To do -
Search the data for the string "still" and copy each line where it turns up.

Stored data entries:

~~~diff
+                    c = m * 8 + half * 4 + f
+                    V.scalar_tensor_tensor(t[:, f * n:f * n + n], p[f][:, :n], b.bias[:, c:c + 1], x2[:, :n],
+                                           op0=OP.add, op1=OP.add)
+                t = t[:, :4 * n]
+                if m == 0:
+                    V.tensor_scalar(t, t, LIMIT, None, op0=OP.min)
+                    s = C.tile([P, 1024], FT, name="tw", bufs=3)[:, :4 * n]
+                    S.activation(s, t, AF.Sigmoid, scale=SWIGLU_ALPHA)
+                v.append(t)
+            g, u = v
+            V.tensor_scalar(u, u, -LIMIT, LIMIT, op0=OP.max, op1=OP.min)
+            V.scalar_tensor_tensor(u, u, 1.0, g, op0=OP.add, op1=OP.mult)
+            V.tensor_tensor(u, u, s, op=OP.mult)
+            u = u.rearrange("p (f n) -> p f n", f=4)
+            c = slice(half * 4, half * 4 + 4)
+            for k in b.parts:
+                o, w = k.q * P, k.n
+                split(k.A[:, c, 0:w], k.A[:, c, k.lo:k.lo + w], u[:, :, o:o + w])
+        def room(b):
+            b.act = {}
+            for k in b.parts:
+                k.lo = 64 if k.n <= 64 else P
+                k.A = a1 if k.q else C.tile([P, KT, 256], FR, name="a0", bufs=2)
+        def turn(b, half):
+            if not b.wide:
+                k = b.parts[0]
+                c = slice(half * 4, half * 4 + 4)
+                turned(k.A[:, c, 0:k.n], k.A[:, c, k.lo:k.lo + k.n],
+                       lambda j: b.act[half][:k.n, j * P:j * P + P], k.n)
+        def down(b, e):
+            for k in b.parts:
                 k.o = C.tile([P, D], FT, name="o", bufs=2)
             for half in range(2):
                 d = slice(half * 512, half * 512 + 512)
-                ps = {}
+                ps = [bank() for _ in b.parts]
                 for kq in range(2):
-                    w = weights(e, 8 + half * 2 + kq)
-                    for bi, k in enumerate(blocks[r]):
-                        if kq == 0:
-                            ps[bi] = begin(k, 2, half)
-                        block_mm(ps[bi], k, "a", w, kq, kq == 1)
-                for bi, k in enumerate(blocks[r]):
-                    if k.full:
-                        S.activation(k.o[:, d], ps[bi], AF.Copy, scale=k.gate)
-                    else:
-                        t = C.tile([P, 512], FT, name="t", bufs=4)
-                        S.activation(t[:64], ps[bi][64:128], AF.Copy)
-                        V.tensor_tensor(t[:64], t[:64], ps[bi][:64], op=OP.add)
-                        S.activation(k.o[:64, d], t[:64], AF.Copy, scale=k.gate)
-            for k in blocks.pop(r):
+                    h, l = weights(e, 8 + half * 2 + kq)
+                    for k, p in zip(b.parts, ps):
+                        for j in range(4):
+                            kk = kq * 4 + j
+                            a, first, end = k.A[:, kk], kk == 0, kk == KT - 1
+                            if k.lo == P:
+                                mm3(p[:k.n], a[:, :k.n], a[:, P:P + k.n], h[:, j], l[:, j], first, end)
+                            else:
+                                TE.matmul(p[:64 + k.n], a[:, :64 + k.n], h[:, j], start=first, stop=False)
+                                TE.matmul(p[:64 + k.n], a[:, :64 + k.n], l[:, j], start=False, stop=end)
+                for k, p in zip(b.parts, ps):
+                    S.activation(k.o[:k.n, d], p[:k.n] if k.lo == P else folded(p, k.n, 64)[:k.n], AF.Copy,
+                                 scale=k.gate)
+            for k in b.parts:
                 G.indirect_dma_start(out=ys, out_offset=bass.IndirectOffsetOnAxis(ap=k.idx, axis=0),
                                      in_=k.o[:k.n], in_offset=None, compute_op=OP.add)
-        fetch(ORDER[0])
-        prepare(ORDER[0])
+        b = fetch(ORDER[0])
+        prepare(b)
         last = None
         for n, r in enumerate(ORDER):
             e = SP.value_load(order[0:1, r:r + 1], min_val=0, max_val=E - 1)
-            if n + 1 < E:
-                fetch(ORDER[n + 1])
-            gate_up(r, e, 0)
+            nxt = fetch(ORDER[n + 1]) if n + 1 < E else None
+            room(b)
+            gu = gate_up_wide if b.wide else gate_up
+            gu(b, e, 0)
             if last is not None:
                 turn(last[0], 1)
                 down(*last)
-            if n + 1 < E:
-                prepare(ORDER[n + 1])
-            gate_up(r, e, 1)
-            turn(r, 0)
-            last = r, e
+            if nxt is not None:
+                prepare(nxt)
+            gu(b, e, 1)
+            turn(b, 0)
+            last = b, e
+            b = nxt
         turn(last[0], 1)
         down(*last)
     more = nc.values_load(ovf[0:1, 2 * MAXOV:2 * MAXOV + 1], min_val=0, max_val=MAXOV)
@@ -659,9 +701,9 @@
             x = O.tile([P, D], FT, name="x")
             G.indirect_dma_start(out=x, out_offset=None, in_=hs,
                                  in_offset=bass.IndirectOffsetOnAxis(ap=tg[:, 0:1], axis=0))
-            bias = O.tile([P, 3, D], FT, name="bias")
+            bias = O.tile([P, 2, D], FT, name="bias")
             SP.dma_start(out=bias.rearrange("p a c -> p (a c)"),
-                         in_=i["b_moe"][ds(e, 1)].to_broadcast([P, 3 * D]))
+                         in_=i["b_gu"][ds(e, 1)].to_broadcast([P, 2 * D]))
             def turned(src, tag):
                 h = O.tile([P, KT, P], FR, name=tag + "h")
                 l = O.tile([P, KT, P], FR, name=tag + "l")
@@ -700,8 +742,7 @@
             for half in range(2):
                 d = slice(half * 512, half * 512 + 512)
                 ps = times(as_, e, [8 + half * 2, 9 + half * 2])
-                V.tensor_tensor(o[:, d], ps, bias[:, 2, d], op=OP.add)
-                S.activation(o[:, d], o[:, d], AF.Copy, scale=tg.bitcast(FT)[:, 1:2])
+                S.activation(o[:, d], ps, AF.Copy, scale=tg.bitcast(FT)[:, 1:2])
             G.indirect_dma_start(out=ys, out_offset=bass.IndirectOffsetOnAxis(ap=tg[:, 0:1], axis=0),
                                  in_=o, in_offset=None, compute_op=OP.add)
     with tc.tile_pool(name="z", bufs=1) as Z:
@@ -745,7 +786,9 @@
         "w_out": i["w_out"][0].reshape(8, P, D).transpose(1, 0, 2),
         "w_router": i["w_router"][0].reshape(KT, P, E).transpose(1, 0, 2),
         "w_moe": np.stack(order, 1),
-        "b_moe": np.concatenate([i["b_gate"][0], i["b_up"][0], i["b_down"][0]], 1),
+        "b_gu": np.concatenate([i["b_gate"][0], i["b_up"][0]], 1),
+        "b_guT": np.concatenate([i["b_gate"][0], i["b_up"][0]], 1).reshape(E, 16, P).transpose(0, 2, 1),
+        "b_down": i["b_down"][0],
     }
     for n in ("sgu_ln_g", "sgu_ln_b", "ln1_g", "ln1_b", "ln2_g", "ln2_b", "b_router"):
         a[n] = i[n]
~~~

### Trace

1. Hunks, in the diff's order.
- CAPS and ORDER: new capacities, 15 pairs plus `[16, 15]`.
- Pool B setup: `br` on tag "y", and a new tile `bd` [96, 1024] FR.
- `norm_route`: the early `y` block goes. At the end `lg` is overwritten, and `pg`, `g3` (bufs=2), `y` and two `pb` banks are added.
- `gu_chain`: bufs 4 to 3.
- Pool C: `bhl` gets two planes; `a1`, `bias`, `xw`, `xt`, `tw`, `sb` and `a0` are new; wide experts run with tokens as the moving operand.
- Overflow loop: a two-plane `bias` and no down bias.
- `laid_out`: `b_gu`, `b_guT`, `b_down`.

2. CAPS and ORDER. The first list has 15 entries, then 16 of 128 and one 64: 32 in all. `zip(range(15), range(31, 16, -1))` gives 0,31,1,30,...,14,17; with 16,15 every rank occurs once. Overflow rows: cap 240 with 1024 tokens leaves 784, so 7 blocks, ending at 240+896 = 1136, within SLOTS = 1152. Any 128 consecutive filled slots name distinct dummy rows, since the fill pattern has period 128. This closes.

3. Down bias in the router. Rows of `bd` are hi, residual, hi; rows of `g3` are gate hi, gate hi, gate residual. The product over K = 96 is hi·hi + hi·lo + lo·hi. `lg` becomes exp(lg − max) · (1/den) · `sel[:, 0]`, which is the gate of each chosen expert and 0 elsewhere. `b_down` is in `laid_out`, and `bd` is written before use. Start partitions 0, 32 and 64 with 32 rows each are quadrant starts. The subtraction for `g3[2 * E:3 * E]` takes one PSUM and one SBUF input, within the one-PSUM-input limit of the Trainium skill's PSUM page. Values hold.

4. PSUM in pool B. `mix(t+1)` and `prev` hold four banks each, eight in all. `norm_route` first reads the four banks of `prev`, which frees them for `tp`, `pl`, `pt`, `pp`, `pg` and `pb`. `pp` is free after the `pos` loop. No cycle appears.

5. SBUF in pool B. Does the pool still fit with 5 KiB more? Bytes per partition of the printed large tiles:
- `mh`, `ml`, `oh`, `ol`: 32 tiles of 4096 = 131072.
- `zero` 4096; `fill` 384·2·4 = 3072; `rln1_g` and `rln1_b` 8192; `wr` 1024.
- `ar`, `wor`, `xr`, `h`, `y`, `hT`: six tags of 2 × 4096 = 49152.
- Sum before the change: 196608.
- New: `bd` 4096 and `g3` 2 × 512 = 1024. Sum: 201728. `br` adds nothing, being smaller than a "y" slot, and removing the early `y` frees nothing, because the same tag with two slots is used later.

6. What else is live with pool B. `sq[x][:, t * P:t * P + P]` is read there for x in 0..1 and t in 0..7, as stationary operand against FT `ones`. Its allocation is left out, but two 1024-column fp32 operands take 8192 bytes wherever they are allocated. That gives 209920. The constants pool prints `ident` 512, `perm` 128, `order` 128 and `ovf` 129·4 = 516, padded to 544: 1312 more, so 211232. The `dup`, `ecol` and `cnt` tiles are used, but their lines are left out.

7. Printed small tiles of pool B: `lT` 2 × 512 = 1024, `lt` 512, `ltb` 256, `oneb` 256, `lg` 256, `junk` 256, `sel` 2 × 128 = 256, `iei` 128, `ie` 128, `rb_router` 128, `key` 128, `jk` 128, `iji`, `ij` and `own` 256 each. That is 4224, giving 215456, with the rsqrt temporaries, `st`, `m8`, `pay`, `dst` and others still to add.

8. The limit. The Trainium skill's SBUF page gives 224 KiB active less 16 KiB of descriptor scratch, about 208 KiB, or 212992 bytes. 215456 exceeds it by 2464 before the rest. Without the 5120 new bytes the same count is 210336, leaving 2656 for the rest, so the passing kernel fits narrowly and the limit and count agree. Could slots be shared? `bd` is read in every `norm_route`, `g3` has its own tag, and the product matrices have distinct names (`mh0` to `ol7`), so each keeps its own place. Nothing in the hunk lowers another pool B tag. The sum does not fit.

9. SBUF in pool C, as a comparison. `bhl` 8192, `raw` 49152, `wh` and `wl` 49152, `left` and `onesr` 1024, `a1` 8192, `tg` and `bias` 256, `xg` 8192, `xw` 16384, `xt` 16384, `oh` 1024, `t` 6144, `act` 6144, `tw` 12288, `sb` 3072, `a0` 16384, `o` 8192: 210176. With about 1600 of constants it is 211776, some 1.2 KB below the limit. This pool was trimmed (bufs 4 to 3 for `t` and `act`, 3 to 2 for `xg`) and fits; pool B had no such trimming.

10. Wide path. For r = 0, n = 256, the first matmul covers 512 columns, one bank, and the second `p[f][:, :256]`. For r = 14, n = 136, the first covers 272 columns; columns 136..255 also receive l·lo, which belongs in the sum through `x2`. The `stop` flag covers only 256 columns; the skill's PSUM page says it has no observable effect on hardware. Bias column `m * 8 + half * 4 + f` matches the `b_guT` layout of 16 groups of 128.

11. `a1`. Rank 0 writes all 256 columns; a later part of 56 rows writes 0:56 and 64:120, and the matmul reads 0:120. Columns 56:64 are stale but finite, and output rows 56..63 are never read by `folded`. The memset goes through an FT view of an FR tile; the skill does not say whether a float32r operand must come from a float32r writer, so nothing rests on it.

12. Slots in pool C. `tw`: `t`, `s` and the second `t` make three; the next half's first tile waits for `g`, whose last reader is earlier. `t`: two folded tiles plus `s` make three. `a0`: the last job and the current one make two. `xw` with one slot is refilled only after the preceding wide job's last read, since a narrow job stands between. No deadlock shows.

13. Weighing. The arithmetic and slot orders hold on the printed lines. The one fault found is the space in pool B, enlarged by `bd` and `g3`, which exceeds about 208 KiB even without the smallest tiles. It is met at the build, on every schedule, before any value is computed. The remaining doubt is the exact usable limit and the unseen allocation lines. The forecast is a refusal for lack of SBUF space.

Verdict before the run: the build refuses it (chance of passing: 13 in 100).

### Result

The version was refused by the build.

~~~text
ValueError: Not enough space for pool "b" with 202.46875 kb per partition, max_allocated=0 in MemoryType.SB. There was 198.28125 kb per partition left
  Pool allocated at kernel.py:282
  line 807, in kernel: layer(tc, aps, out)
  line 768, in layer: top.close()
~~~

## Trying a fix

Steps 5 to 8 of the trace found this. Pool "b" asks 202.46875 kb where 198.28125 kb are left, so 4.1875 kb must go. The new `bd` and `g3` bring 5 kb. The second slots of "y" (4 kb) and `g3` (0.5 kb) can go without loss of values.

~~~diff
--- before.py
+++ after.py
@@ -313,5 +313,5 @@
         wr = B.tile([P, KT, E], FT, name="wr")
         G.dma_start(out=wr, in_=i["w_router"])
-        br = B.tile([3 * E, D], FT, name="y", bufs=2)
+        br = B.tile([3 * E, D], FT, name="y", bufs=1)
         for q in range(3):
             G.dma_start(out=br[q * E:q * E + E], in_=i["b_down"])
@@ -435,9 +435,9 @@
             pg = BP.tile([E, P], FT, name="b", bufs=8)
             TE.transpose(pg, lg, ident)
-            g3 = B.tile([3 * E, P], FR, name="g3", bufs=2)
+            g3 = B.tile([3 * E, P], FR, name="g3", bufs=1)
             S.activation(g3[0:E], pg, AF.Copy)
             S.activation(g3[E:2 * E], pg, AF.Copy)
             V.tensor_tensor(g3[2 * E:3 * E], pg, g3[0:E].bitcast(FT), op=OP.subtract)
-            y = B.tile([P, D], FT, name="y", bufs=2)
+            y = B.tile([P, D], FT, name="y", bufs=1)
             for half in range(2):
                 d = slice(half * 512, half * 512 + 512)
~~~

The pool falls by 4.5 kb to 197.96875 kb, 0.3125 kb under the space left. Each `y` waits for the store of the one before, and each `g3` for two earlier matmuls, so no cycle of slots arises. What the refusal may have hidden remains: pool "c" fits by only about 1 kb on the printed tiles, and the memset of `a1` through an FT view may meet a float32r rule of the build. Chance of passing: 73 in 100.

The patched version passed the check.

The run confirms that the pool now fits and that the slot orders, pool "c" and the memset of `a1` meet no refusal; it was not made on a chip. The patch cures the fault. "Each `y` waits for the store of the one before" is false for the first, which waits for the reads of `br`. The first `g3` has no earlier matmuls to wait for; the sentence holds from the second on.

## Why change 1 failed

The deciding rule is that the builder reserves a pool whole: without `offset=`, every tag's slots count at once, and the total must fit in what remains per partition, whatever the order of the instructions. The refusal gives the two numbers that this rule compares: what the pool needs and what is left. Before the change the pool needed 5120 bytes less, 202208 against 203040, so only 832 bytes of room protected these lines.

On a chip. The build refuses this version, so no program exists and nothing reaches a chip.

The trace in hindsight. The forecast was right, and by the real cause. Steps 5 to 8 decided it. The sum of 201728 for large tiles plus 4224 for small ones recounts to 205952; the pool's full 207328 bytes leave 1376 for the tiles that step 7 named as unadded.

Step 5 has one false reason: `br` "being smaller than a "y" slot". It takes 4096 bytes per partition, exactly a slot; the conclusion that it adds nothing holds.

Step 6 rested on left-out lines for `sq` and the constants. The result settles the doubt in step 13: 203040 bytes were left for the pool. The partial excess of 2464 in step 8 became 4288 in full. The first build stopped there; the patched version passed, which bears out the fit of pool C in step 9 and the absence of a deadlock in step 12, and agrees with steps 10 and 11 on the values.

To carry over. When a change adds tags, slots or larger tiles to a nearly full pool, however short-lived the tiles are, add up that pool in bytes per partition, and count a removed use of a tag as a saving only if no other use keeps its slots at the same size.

Your response -
5. SBUF in pool B. Does the pool still fit with 5 KiB more? Bytes per partition of the printed large tiles:
7. Printed small tiles of pool B: `lT` 2 × 512 = 1024, `lt` 512, `ltb` 256, `oneb` 256, `lg` 256, `junk` 256, `sel` 2 × 128 = 256, `iei` 128, `ie` 128, `rb_router` 128, `key` 128, `jk` 128, `iji`, `ij` and `own` 256 each. That is 4224, giving 215456, with the rsqrt temporaries, `st`, `m8`, `pay`, `dst` and others still to add.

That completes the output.